WORK ITEM:
Using the data below, return every line that holds the word "dummy".

Source data
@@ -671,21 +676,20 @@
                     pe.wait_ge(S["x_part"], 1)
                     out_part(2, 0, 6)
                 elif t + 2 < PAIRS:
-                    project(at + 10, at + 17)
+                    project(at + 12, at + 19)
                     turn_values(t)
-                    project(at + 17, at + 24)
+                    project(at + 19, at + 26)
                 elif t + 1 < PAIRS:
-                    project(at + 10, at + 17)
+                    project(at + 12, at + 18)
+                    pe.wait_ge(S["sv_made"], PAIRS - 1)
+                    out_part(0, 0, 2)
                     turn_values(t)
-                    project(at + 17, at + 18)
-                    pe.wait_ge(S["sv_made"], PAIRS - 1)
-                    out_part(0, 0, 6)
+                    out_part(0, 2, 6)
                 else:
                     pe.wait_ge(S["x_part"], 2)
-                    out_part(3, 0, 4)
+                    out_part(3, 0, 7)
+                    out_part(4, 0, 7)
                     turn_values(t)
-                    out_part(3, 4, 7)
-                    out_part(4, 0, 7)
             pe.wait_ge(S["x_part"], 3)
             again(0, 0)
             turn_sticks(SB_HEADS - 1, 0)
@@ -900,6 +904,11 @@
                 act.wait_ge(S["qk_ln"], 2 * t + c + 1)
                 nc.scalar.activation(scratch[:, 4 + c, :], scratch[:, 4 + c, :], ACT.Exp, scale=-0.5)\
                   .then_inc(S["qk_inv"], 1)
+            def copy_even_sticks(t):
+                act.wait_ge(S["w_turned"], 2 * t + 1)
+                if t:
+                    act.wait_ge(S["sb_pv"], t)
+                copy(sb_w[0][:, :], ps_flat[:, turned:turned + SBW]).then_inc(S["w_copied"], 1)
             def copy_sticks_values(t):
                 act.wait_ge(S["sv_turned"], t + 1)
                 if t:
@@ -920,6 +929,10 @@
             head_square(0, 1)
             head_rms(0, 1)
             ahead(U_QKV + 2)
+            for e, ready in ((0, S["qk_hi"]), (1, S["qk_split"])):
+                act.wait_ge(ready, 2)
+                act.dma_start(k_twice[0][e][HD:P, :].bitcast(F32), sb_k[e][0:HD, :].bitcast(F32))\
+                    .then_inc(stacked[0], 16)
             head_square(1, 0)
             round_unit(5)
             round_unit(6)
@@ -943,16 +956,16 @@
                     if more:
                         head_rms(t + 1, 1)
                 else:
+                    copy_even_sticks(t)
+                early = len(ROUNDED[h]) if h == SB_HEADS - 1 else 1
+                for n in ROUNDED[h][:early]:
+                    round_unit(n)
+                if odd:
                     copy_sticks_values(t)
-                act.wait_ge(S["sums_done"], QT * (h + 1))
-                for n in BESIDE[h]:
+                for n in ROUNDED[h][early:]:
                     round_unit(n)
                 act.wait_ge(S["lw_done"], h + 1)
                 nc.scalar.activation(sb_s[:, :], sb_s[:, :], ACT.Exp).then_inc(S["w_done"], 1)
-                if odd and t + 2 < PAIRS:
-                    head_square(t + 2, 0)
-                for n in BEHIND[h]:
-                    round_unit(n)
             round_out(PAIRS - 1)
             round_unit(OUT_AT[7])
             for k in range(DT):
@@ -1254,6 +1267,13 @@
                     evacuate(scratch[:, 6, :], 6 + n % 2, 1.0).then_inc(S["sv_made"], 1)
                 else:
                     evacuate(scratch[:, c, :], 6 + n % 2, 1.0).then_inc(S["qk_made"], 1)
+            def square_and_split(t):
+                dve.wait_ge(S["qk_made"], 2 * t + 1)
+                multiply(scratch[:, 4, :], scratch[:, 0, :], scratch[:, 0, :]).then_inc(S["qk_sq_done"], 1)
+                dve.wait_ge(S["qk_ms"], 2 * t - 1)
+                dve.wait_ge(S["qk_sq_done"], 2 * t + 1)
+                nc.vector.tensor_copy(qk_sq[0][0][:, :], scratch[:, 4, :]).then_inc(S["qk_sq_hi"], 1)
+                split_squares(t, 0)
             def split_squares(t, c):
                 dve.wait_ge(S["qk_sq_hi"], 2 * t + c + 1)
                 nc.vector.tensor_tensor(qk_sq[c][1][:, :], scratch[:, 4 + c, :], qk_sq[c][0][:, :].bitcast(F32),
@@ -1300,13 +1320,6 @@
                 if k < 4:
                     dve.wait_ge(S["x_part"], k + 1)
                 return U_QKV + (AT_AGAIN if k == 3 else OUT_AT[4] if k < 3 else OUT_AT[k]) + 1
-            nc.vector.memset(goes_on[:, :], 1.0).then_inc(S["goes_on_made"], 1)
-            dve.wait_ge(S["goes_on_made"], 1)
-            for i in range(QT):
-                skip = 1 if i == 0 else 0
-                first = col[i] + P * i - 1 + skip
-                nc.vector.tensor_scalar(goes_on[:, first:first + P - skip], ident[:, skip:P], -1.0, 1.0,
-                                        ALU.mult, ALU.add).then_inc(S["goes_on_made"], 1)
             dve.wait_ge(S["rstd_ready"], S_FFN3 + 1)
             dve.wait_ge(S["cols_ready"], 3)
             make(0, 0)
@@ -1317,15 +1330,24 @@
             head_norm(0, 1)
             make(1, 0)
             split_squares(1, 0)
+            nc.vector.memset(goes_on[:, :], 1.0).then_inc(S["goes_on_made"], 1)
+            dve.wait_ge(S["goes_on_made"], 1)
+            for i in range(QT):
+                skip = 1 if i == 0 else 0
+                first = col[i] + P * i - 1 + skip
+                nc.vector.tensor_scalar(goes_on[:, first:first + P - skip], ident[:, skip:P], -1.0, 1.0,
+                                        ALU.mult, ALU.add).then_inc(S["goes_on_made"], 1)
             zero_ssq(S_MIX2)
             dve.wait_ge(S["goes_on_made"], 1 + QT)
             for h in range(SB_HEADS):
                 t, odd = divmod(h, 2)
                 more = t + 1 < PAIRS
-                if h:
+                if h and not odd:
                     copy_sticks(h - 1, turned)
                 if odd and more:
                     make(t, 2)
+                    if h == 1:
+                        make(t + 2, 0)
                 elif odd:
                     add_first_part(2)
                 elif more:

==

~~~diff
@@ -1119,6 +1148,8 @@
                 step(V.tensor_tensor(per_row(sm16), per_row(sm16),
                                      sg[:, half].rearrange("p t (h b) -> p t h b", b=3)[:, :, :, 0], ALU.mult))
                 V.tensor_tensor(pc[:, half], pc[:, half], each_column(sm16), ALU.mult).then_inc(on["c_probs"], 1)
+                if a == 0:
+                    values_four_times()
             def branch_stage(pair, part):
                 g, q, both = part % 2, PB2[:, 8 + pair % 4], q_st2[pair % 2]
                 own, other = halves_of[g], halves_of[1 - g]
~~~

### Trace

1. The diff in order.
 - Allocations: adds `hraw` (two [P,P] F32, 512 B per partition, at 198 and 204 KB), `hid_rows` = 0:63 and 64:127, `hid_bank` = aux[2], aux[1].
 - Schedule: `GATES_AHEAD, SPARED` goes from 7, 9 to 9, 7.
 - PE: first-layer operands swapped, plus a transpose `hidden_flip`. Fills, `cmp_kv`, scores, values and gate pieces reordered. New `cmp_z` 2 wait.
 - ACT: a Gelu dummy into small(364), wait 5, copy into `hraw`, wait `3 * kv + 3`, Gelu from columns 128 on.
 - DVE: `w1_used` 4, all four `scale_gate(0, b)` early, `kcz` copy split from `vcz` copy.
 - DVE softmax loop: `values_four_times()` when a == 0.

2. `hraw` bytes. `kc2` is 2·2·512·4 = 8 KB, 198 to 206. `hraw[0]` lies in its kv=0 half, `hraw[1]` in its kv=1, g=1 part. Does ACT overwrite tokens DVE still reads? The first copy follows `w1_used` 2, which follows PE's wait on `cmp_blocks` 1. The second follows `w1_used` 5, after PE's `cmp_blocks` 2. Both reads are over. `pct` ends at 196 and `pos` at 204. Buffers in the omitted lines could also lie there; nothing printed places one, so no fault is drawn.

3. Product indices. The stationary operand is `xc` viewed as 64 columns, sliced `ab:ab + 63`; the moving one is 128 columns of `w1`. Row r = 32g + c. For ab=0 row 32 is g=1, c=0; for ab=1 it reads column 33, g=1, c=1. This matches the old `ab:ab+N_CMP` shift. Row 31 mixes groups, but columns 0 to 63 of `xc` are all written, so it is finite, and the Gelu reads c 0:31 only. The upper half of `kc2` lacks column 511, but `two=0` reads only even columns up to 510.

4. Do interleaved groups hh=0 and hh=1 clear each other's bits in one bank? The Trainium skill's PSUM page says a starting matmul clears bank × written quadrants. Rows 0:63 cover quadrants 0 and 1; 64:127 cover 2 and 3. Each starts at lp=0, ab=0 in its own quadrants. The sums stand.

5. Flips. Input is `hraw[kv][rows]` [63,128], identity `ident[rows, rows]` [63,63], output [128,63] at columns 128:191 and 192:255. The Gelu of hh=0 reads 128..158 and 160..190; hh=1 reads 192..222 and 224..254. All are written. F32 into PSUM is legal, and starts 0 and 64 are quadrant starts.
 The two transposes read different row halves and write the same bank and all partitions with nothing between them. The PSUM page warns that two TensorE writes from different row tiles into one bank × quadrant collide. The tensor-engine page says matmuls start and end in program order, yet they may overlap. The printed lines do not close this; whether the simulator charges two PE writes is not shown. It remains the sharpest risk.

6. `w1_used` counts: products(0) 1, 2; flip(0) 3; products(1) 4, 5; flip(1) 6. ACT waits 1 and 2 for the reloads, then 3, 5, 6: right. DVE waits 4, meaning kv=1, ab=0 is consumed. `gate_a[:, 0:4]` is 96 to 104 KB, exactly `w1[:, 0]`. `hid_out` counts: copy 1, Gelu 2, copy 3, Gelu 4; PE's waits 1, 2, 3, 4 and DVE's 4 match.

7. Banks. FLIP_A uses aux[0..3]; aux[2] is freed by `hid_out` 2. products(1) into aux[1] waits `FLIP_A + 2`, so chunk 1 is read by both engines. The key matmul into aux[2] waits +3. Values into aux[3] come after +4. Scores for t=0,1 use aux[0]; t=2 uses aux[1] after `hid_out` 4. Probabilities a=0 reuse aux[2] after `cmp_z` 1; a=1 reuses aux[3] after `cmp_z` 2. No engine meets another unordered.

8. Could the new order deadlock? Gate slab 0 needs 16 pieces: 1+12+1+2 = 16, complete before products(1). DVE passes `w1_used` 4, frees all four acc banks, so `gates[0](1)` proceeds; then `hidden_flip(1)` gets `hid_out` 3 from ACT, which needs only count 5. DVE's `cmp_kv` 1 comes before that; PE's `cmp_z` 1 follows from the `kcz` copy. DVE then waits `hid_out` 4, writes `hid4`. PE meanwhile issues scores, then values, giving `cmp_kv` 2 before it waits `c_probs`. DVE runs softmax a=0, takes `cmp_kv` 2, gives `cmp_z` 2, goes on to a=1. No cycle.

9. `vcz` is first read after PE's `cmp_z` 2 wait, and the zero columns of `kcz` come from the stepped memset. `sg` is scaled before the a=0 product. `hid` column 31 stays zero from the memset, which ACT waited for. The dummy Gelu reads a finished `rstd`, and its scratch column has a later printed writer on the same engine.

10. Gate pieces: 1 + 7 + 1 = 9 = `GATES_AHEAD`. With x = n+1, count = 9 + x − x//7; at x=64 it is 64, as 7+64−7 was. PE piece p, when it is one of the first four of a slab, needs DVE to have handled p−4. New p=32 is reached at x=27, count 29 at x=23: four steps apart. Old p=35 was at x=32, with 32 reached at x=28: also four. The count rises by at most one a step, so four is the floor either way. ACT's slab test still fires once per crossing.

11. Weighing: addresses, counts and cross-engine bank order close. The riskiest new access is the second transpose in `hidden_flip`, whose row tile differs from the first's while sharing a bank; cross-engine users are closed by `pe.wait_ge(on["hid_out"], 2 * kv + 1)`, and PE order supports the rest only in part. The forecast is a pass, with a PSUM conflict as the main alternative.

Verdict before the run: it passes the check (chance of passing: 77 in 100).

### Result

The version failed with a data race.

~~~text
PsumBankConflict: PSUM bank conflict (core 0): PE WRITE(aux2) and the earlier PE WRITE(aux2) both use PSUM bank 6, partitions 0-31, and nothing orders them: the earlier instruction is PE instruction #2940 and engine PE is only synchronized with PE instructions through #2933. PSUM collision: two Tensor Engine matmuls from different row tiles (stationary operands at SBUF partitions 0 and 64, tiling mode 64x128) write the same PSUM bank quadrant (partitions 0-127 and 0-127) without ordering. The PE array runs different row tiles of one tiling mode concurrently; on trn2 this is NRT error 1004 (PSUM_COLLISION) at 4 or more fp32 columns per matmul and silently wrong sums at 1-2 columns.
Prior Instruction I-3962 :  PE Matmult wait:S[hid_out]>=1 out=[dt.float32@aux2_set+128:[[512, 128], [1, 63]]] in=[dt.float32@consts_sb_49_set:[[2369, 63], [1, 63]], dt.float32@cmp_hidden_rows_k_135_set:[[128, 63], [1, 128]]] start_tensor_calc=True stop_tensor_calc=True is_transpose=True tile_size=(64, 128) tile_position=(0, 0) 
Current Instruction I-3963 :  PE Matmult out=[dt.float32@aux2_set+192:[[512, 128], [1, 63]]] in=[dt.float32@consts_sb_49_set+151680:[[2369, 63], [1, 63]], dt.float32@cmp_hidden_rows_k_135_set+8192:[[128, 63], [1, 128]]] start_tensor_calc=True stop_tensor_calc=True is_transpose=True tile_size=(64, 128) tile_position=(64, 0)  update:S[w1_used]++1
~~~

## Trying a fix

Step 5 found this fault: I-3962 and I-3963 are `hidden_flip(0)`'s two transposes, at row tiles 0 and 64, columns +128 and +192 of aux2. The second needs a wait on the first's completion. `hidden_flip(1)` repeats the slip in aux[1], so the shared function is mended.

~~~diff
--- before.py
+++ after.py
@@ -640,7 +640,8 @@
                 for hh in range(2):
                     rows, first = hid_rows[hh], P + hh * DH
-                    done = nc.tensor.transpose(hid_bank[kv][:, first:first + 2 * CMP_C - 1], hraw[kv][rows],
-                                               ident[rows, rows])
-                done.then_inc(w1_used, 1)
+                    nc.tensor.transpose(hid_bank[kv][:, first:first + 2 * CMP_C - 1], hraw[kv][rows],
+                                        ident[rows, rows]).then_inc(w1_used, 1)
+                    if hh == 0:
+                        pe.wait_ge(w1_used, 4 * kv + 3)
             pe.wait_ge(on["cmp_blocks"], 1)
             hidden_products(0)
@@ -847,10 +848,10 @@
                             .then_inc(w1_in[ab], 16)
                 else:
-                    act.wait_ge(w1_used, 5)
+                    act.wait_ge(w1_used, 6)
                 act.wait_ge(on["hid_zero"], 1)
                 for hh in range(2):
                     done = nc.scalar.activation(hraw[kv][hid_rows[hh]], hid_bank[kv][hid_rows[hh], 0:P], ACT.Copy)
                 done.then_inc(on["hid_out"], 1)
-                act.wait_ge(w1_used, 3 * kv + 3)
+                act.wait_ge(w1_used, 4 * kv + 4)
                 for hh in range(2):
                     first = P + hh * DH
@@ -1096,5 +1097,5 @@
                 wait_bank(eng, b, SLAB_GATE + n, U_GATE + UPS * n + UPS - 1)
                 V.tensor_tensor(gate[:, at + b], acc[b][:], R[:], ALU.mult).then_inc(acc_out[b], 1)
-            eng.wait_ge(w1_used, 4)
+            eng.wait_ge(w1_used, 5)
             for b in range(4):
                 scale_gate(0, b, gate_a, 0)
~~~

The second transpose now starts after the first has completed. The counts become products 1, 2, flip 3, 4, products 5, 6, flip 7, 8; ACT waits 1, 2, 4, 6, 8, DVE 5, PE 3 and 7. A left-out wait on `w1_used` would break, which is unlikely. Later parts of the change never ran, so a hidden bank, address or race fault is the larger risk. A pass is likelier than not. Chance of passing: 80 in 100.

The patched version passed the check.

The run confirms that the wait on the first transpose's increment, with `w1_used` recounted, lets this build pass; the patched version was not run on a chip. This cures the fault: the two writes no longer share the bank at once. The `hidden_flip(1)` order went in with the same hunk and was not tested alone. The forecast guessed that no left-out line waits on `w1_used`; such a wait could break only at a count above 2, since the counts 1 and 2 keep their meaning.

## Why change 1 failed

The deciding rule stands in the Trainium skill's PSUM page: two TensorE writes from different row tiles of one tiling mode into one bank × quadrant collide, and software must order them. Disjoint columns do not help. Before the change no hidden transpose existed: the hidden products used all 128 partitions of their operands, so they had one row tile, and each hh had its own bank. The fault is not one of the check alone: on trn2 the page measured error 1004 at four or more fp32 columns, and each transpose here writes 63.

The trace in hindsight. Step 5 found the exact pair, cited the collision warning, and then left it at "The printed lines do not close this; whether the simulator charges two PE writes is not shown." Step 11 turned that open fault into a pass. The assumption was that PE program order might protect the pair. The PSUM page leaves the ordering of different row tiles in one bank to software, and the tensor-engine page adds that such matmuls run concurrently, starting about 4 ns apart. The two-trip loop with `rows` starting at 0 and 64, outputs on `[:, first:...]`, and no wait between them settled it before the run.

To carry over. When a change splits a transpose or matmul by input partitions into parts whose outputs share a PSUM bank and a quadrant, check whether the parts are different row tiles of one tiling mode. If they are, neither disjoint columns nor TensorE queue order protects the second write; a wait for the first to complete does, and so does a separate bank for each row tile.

WRITTEN RESPONSE:
 - ACT: a Gelu dummy into small(364), wait 5, copy into `hraw`, wait `3 * kv + 3`, Gelu from columns 128 on.
9. `vcz` is first read after PE's `cmp_z` 2 wait, and the zero columns of `kcz` come from the stepped memset. `sg` is scaled before the a=0 product. `hid` column 31 stays zero from the memset, which ACT waited for. The dummy Gelu reads a finished `rstd`, and its scratch column has a later printed writer on the same engine.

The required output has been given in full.